▶ **Work to be completed**: Give back exactly the lines that run from the beginning of the entries to the line containing "2:S + 2]).then_inc(z_out, 16)", both included, and nothing else.

▶ **Study material**:

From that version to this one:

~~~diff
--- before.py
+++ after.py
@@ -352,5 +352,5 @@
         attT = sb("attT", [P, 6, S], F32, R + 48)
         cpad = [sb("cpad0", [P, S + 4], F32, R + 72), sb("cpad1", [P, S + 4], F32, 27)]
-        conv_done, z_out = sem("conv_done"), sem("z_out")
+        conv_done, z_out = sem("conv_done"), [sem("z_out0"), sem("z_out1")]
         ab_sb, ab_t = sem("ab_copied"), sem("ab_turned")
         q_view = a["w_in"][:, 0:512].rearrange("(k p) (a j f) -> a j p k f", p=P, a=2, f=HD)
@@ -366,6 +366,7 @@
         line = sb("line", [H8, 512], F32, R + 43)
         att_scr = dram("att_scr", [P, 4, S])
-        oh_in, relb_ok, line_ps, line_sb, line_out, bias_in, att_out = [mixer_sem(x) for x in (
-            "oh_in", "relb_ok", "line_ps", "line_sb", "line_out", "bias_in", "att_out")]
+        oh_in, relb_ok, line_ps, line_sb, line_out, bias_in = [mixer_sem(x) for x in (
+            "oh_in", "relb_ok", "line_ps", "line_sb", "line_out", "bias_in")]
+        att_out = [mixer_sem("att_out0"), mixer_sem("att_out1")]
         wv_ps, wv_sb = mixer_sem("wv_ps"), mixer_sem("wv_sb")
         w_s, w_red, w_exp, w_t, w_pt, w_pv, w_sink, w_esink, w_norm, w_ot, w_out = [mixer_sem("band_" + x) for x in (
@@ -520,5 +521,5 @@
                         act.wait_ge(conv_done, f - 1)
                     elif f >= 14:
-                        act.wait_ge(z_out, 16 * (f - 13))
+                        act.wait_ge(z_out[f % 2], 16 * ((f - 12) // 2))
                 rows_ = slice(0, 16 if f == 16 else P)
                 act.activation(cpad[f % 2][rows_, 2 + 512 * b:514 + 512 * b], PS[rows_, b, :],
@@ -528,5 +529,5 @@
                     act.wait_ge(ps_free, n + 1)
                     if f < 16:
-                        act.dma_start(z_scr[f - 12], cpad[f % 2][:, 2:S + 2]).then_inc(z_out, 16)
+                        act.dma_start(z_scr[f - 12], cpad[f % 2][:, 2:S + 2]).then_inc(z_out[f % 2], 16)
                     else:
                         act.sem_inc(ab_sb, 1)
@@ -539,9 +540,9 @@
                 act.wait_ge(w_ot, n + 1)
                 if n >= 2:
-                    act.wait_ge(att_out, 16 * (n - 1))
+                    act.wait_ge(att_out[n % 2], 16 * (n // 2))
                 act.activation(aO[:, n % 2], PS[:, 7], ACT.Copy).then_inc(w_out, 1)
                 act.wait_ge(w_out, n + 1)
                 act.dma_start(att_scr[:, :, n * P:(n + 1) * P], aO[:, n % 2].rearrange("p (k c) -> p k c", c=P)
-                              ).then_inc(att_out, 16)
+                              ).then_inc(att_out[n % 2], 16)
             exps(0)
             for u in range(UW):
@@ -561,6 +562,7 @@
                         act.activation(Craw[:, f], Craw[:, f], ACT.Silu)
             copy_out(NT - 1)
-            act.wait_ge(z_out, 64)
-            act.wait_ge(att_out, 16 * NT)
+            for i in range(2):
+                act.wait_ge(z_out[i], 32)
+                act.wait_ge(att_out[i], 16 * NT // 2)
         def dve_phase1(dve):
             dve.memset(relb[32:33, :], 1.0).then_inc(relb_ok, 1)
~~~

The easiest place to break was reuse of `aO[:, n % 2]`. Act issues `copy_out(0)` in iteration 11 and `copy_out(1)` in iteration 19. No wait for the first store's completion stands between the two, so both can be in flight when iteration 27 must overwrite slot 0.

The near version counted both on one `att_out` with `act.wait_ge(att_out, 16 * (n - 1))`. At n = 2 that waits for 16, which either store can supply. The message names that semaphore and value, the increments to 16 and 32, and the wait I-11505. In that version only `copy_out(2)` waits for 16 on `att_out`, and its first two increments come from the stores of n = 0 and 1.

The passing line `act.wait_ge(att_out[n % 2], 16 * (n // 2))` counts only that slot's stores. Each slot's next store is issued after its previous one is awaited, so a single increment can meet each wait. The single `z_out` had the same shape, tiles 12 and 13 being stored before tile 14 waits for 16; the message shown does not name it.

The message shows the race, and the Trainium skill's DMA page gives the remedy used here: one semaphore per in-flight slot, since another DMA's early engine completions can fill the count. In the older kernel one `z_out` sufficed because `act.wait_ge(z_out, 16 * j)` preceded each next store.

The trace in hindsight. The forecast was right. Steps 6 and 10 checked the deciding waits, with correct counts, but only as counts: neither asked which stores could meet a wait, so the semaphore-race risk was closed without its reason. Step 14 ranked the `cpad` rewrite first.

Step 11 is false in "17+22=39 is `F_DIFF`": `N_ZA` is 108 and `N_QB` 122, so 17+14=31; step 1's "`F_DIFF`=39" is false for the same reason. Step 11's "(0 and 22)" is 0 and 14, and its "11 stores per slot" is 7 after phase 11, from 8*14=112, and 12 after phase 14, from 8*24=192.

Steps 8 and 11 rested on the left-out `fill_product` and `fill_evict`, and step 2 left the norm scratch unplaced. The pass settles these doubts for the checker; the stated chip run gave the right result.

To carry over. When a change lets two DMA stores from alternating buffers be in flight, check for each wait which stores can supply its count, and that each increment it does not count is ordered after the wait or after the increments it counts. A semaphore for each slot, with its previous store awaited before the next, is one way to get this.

▶ **Reply**:
From that version to this one:

~~~diff
--- before.py
+++ after.py
@@ -352,5 +352,5 @@
         attT = sb("attT", [P, 6, S], F32, R + 48)
         cpad = [sb("cpad0", [P, S + 4], F32, R + 72), sb("cpad1", [P, S + 4], F32, 27)]
-        conv_done, z_out = sem("conv_done"), sem("z_out")
+        conv_done, z_out = sem("conv_done"), [sem("z_out0"), sem("z_out1")]
         ab_sb, ab_t = sem("ab_copied"), sem("ab_turned")
         q_view = a["w_in"][:, 0:512].rearrange("(k p) (a j f) -> a j p k f", p=P, a=2, f=HD)
@@ -366,6 +366,7 @@
         line = sb("line", [H8, 512], F32, R + 43)
         att_scr = dram("att_scr", [P, 4, S])
-        oh_in, relb_ok, line_ps, line_sb, line_out, bias_in, att_out = [mixer_sem(x) for x in (
-            "oh_in", "relb_ok", "line_ps", "line_sb", "line_out", "bias_in", "att_out")]
+        oh_in, relb_ok, line_ps, line_sb, line_out, bias_in = [mixer_sem(x) for x in (
+            "oh_in", "relb_ok", "line_ps", "line_sb", "line_out", "bias_in")]
+        att_out = [mixer_sem("att_out0"), mixer_sem("att_out1")]
         wv_ps, wv_sb = mixer_sem("wv_ps"), mixer_sem("wv_sb")
         w_s, w_red, w_exp, w_t, w_pt, w_pv, w_sink, w_esink, w_norm, w_ot, w_out = [mixer_sem("band_" + x) for x in (
@@ -520,5 +521,5 @@
                         act.wait_ge(conv_done, f - 1)
                     elif f >= 14:
-                        act.wait_ge(z_out, 16 * (f - 13))
+                        act.wait_ge(z_out[f % 2], 16 * ((f - 12) // 2))
                 rows_ = slice(0, 16 if f == 16 else P)
                 act.activation(cpad[f % 2][rows_, 2 + 512 * b:514 + 512 * b], PS[rows_, b, :],
@@ -528,5 +529,5 @@
                     act.wait_ge(ps_free, n + 1)
                     if f < 16:
-                        act.dma_start(z_scr[f - 12], cpad[f % 2][:, 2:S + 2]).then_inc(z_out, 16)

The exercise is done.